## WHAT TO WORK ON
Complete, exact copies of all entries are needed.
──────── SUPPLIED DATA ────────
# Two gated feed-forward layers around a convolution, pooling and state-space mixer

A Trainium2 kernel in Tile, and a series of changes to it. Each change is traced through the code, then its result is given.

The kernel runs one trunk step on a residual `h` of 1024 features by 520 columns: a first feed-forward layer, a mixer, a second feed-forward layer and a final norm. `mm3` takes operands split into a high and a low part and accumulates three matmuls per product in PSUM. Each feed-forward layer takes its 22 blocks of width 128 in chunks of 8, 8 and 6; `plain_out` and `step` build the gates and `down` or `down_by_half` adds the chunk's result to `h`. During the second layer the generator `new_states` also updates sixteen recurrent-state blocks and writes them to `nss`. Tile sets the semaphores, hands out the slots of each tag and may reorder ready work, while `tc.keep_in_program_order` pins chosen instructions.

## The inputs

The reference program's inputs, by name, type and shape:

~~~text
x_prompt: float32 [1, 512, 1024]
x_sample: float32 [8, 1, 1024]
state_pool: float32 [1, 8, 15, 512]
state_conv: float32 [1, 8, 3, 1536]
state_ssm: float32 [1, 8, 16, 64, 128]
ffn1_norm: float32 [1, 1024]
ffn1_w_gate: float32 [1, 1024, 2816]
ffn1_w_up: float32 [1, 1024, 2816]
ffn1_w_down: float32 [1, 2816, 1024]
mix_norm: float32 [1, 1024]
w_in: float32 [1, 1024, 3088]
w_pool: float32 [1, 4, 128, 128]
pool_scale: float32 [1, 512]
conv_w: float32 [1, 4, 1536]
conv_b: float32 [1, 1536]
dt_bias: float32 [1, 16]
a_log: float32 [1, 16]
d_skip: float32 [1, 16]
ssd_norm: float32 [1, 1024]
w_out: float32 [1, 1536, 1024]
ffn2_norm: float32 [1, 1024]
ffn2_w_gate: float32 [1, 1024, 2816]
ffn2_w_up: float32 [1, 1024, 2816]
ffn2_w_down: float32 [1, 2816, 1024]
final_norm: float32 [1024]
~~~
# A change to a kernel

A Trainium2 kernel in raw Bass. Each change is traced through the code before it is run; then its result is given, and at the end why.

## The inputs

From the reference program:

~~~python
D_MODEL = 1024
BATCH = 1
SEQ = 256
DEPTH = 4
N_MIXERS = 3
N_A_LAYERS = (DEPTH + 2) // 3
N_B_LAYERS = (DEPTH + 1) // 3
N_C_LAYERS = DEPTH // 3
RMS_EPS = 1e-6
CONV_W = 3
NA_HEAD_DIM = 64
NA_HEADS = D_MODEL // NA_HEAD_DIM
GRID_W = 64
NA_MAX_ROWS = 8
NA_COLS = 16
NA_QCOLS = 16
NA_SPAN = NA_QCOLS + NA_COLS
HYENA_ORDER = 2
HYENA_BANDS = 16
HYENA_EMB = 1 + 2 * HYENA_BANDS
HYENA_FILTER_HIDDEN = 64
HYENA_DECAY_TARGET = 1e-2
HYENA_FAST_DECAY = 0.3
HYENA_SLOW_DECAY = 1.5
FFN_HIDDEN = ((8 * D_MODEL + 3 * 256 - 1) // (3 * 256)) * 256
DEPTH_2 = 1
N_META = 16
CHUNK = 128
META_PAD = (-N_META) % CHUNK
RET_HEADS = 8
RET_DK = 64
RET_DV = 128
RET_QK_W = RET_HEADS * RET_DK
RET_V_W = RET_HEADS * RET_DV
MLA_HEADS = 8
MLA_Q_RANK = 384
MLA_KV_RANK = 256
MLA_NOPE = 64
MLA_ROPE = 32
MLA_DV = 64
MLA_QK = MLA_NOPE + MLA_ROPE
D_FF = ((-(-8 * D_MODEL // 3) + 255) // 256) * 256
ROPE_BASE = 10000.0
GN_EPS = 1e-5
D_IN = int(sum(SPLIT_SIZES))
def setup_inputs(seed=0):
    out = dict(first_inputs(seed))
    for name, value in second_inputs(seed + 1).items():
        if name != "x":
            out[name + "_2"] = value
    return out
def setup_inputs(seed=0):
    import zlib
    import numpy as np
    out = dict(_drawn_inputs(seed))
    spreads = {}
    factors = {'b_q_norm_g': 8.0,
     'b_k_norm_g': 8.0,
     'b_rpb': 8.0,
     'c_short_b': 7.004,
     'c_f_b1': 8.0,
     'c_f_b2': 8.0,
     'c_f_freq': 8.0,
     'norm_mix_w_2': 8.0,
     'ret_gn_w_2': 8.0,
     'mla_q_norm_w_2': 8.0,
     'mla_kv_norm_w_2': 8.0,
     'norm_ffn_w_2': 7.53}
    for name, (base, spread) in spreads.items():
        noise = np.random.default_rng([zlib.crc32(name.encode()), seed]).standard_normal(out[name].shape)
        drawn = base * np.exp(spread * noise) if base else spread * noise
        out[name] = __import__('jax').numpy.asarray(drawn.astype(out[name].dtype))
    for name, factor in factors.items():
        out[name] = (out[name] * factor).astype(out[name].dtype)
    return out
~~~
────────
## RESULT FOR THIS TASK
# Two gated feed-forward layers around a convolution, pooling and state-space mixer

A Trainium2 kernel in Tile, and a series of changes to it. Each change is traced through the code, then its result is given.

The kernel runs one trunk step on a residual `h` of 1024 features by 520 columns: a first feed-forward layer, a mixer, a second feed-forward layer and a final norm. `mm3` takes operands split into a high and a low part and accumulates three matmuls per product in PSUM. Each feed-forward layer takes its 22 blocks of width 128 in chunks of 8, 8 and 6; `plain_out` and `step` build the gates and `down` or `down_by_half` adds the chunk's result to `h`. During the second layer the generator `new_states` also updates sixteen recurrent-state blocks and writes them to `nss`. Tile sets the semaphores, hands out the slots of each tag and may reorder ready work, while `tc.keep_in_program_order` pins chosen instructions.

## The inputs

The reference program's inputs, by name, type and shape:

~~~text
x_prompt: float32 [1, 512, 1024]
x_sample: float32 [8, 1, 1024]
state_pool: float32 [1, 8, 15, 512]
state_conv: float32 [1, 8, 3, 1536]
state_ssm: float32 [1, 8, 16, 64, 128]
ffn1_norm: float32 [1, 1024]
ffn1_w_gate: float32 [1, 1024, 2816]
ffn1_w_up: float32 [1, 1024, 2816]
ffn1_w_down: float32 [1, 2816, 1024]
mix_norm: float32 [1, 1024]
w_in: float32 [1, 1024, 3088]
w_pool: float32 [1, 4, 128, 128]
pool_scale: float32 [1, 512]
conv_w: float32 [1, 4, 1536]
conv_b: float32 [1, 1536]
dt_bias: float32 [1, 16]
a_log: float32 [1, 16]
d_skip: float32 [1, 16]
ssd_norm: float32 [1, 1024]
w_out: float32 [1, 1536, 1024]
ffn2_norm: float32 [1, 1024]
ffn2_w_gate: float32 [1, 1024, 2816]
ffn2_w_up: float32 [1, 1024, 2816]
ffn2_w_down: float32 [1, 2816, 1024]
final_norm: float32 [1024]
~~~
# A change to a kernel

A Trainium2 kernel in raw Bass. Each change is traced through the code before it is run; then its result is given, and at the end why.

## The inputs

From the reference program:

~~~python
D_MODEL = 1024
BATCH = 1
SEQ = 256
DEPTH = 4
N_MIXERS = 3
N_A_LAYERS = (DEPTH + 2) // 3
N_B_LAYERS = (DEPTH + 1) // 3
N_C_LAYERS = DEPTH // 3
RMS_EPS = 1e-6
CONV_W = 3
NA_HEAD_DIM = 64
NA_HEADS = D_MODEL // NA_HEAD_DIM
GRID_W = 64
NA_MAX_ROWS = 8
NA_COLS = 16
NA_QCOLS = 16
NA_SPAN = NA_QCOLS + NA_COLS
HYENA_ORDER = 2
HYENA_BANDS = 16
HYENA_EMB = 1 + 2 * HYENA_BANDS
HYENA_FILTER_HIDDEN = 64
HYENA_DECAY_TARGET = 1e-2
HYENA_FAST_DECAY = 0.3
HYENA_SLOW_DECAY = 1.5
FFN_HIDDEN = ((8 * D_MODEL + 3 * 256 - 1) // (3 * 256)) * 256
DEPTH_2 = 1
N_META = 16
CHUNK = 128
META_PAD = (-N_META) % CHUNK
RET_HEADS = 8
RET_DK = 64
RET_DV = 128
RET_QK_W = RET_HEADS * RET_DK
RET_V_W = RET_HEADS * RET_DV
MLA_HEADS = 8
MLA_Q_RANK = 384
MLA_KV_RANK = 256
MLA_NOPE = 64
MLA_ROPE = 32
MLA_DV = 64
MLA_QK = MLA_NOPE + MLA_ROPE
D_FF = ((-(-8 * D_MODEL // 3) + 255) // 256) * 256
ROPE_BASE = 10000.0
GN_EPS = 1e-5
D_IN = int(sum(SPLIT_SIZES))
def setup_inputs(seed=0):
    out = dict(first_inputs(seed))
    for name, value in second_inputs(seed + 1).items():
        if name != "x":
            out[name + "_2"] = value
    return out
def setup_inputs(seed=0):
    import zlib
    import numpy as np
    out = dict(_drawn_inputs(seed))
    spreads = {}
    factors = {'b_q_norm_g': 8.0,
     'b_k_norm_g': 8.0,
     'b_rpb': 8.0,
     'c_short_b': 7.004,
     'c_f_b1': 8.0,
     'c_f_b2': 8.0,
     'c_f_freq': 8.0,
     'norm_mix_w_2': 8.0,
     'ret_gn_w_2': 8.0,
     'mla_q_norm_w_2': 8.0,
     'mla_kv_norm_w_2': 8.0,
     'norm_ffn_w_2': 7.53}
    for name, (base, spread) in spreads.items():
        noise = np.random.default_rng([zlib.crc32(name.encode()), seed]).standard_normal(out[name].shape)
        drawn = base * np.exp(spread * noise) if base else spread * noise
        out[name] = __import__('jax').numpy.asarray(drawn.astype(out[name].dtype))
    for name, factor in factors.items():
        out[name] = (out[name] * factor).astype(out[name].dtype)
    return out
~~~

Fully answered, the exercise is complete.